TASK INSTRUCTIONS | Up to and including the line with "x_lots_loaded, lots_turned, xg_lots_ready, big_lo_ready", copy the records below exactly from their first line.

(Records from a collection)
= = = = =
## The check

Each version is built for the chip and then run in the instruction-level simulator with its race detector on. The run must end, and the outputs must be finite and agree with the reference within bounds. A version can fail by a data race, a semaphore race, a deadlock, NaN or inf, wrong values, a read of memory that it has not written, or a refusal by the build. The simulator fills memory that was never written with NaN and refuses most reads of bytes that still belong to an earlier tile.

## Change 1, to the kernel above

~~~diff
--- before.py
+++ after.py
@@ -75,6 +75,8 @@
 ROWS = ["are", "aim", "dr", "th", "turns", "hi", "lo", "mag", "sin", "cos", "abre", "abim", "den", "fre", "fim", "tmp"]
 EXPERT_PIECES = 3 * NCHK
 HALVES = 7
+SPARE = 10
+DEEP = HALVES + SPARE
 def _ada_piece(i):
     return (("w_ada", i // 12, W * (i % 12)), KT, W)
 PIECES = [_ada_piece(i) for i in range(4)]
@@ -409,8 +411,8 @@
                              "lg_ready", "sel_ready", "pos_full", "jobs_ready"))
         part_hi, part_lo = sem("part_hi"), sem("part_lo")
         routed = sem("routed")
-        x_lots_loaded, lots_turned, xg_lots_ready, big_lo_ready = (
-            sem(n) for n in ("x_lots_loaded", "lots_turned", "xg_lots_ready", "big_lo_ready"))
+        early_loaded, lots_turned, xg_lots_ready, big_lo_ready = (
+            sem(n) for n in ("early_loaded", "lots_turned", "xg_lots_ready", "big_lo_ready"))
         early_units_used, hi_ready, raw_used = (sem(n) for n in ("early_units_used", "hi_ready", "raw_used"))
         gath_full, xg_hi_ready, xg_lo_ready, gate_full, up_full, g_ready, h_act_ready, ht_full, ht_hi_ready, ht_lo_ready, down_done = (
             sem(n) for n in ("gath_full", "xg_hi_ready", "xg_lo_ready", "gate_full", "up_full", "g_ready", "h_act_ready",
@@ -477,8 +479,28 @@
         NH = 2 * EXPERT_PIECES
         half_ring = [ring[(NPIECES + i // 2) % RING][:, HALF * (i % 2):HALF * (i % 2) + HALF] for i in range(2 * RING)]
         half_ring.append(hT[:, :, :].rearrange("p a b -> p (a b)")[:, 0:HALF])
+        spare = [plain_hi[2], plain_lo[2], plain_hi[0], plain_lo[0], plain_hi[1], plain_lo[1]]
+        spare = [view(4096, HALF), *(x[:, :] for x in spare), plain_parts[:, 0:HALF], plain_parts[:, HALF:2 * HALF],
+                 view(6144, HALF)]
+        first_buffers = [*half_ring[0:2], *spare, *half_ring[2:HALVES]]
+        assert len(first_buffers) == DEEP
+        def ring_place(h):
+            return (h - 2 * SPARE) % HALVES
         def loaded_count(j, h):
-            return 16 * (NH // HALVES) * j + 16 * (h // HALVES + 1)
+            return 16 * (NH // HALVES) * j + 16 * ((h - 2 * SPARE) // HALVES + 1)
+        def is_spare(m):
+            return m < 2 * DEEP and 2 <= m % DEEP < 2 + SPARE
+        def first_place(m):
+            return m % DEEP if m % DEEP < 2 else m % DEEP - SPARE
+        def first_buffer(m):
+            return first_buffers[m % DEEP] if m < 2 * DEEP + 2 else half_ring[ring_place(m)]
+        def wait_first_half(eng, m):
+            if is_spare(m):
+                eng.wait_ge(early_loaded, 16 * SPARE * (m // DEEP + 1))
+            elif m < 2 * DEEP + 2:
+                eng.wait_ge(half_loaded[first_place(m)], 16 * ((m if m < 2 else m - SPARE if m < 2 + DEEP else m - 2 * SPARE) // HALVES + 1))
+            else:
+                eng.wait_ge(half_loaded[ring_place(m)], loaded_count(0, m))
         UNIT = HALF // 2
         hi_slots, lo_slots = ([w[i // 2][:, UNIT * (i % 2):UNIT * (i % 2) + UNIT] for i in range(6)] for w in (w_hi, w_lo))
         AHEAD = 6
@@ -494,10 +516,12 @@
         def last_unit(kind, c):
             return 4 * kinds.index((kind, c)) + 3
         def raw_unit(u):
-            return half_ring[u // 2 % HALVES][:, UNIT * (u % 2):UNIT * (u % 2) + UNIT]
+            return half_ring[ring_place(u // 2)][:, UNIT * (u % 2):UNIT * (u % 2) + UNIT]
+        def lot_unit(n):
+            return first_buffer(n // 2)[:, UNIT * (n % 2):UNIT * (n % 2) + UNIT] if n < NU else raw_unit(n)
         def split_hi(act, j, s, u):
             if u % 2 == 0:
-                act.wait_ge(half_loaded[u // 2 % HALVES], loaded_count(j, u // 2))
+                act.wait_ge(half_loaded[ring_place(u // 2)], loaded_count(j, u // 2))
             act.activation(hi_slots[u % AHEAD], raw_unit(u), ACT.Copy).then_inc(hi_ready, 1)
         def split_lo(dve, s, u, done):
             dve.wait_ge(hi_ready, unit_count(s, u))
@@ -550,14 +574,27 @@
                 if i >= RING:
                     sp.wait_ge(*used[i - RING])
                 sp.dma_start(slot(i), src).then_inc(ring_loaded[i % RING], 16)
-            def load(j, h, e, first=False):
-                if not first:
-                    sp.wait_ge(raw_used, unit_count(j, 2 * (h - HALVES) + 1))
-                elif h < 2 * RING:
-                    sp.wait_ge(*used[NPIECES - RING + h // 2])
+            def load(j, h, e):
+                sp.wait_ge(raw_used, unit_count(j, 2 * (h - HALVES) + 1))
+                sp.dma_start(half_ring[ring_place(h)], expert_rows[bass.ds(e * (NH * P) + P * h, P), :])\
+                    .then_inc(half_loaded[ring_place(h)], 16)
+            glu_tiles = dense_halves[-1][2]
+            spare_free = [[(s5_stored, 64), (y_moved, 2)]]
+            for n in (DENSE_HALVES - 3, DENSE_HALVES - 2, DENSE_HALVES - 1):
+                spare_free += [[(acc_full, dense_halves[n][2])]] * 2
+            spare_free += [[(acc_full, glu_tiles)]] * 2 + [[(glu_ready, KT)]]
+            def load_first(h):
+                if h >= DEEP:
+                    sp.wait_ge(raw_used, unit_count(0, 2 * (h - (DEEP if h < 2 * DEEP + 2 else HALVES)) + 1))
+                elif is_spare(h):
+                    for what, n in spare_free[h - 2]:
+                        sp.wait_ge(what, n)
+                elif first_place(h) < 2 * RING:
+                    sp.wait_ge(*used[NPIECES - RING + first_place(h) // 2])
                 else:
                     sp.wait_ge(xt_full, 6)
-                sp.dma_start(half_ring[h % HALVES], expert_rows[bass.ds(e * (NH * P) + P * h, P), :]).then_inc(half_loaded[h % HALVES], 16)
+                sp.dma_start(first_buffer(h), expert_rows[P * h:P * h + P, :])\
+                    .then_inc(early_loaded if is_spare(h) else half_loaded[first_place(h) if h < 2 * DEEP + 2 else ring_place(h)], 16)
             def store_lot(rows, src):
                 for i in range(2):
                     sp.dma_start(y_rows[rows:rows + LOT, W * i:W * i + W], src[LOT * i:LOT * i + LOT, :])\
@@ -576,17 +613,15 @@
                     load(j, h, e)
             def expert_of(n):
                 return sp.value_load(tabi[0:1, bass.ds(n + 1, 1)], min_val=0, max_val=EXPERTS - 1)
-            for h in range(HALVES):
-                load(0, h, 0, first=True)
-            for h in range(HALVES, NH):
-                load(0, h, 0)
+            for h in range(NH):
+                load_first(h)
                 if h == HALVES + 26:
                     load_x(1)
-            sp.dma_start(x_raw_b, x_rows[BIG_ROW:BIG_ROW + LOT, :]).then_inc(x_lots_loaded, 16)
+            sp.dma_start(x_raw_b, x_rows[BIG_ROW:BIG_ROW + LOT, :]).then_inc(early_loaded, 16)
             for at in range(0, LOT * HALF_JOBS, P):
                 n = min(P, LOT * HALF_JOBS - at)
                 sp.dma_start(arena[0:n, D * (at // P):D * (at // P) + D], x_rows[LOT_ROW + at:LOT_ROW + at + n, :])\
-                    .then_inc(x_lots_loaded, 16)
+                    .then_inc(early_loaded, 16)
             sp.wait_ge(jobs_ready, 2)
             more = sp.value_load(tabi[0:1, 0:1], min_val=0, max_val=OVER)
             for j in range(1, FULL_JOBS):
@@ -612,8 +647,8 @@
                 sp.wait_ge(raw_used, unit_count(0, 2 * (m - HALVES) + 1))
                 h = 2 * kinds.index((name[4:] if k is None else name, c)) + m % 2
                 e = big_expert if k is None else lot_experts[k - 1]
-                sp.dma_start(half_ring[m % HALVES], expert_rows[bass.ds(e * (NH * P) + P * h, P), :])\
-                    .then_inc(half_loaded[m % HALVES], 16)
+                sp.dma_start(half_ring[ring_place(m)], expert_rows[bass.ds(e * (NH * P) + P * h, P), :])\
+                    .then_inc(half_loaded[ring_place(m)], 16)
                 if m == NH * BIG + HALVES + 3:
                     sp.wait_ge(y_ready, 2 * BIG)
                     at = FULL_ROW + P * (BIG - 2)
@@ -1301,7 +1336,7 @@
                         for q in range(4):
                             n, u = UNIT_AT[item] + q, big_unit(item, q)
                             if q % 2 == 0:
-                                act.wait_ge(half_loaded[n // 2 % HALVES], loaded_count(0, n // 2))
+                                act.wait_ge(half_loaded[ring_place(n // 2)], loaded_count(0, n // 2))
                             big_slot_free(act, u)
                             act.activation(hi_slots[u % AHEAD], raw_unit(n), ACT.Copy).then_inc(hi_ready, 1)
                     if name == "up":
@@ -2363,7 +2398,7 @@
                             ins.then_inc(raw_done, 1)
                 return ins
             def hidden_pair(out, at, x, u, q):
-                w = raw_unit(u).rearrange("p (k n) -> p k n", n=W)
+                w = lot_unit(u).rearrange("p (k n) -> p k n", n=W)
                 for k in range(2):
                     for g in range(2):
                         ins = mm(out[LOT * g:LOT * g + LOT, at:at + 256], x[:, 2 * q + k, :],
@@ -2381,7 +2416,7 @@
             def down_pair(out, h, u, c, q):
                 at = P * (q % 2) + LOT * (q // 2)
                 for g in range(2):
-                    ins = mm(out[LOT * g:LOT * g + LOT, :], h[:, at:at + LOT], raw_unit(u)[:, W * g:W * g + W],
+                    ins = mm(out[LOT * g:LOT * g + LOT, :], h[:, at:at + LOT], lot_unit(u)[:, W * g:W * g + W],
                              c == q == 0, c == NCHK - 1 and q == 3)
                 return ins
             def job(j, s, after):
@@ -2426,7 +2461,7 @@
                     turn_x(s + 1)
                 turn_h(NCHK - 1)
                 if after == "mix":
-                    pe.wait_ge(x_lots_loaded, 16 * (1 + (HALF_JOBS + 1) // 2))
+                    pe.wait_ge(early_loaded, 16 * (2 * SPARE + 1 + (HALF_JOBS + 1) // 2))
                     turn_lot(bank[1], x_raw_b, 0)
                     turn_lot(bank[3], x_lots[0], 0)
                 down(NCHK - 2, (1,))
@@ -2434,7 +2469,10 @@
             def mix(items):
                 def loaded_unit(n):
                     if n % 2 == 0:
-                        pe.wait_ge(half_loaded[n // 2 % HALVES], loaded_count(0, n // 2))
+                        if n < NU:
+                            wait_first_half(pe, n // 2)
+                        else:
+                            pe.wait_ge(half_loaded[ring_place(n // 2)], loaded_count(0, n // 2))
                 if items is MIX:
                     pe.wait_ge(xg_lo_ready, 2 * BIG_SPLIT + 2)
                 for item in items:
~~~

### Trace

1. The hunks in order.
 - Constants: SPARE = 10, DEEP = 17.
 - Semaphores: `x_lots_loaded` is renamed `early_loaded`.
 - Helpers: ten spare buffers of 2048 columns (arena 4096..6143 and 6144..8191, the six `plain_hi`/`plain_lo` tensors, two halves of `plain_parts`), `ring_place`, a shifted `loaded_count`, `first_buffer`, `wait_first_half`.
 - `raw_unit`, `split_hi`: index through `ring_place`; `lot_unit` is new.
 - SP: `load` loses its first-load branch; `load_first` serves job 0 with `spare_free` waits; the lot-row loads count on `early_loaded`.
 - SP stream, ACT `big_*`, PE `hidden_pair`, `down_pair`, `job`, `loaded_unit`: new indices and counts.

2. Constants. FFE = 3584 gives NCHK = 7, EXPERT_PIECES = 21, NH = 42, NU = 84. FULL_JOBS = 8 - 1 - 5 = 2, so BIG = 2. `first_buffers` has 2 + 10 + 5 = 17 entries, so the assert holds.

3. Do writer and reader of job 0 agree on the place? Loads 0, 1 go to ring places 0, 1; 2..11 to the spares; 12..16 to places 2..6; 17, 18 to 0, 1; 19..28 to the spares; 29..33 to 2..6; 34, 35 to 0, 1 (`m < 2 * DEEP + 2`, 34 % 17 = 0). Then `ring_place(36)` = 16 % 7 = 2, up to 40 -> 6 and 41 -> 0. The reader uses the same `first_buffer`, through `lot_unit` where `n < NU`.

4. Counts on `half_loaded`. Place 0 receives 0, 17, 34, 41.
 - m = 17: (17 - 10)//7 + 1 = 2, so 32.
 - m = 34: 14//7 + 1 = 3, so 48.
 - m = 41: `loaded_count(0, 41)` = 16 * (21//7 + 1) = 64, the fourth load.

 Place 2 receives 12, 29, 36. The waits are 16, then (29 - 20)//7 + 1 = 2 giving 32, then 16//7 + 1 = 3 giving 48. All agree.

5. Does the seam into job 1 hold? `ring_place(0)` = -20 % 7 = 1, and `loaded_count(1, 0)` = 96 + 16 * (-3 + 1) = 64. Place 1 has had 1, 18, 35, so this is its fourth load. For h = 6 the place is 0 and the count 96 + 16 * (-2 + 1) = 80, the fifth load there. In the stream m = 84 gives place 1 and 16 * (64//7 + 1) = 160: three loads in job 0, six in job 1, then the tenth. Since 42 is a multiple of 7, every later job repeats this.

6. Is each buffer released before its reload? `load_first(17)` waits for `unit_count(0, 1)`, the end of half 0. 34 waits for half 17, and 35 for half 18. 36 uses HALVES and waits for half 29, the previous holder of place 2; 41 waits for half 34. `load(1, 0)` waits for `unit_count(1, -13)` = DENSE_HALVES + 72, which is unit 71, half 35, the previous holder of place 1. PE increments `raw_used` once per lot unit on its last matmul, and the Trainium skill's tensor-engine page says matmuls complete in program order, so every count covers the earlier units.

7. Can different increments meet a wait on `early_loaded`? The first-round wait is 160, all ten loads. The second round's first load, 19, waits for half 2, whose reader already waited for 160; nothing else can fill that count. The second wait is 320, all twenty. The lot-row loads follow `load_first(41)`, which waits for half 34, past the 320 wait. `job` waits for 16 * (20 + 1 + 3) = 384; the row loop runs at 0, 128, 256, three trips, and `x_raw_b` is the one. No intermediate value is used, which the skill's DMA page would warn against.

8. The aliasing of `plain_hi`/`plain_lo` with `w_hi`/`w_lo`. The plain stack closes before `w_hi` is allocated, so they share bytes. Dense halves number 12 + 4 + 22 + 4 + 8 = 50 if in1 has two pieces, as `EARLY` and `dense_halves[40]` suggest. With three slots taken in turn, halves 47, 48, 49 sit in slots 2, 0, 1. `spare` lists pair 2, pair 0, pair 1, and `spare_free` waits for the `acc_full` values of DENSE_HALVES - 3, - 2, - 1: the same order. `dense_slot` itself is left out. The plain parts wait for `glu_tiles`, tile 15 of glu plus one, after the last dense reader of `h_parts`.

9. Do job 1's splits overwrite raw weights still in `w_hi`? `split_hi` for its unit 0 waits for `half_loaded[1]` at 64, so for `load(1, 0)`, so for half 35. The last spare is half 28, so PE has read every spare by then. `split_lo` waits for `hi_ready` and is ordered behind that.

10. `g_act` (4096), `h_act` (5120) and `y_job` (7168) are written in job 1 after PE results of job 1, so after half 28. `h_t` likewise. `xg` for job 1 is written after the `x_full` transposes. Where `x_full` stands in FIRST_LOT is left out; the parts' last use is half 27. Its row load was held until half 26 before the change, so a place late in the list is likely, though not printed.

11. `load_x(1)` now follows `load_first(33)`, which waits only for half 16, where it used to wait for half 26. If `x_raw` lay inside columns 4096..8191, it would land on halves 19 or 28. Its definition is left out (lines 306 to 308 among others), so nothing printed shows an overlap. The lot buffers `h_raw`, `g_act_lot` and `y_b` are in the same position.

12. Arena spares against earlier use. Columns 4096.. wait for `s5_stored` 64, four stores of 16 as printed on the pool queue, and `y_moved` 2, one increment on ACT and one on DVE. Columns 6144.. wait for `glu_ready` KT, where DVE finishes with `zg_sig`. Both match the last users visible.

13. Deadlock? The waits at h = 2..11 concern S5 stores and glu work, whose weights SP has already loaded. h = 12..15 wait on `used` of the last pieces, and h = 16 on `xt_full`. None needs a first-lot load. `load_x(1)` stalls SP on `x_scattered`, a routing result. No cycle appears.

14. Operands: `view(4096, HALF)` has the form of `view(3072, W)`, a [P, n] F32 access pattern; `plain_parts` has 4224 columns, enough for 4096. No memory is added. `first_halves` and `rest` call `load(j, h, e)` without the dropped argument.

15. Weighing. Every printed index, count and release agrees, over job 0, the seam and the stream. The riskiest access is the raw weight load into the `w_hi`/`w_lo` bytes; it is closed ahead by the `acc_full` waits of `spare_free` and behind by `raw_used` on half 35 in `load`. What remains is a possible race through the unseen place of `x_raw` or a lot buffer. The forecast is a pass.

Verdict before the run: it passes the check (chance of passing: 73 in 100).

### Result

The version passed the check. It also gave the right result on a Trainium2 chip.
= = = = =
TASK RESULT |
## The check

Each version is built for the chip and then run in the instruction-level simulator with its race detector on. The run must end, and the outputs must be finite and agree with the reference within bounds. A version can fail by a data race, a semaphore race, a deadlock, NaN or inf, wrong values, a read of memory that it has not written, or a refusal by the build. The simulator fills memory that was never written with NaN and refuses most reads of bytes that still belong to an earlier tile.

## Change 1, to the kernel above

~~~diff
--- before.py
+++ after.py
@@ -75,6 +75,8 @@
 ROWS = ["are", "aim", "dr", "th", "turns", "hi", "lo", "mag", "sin", "cos", "abre", "abim", "den", "fre", "fim", "tmp"]
 EXPERT_PIECES = 3 * NCHK
 HALVES = 7
+SPARE = 10
+DEEP = HALVES + SPARE
 def _ada_piece(i):
     return (("w_ada", i // 12, W * (i % 12)), KT, W)
 PIECES = [_ada_piece(i) for i in range(4)]
@@ -409,8 +411,8 @@
                              "lg_ready", "sel_ready", "pos_full", "jobs_ready"))
         part_hi, part_lo = sem("part_hi"), sem("part_lo")
         routed = sem("routed")
-        x_lots_loaded, lots_turned, xg_lots_ready, big_lo_ready = (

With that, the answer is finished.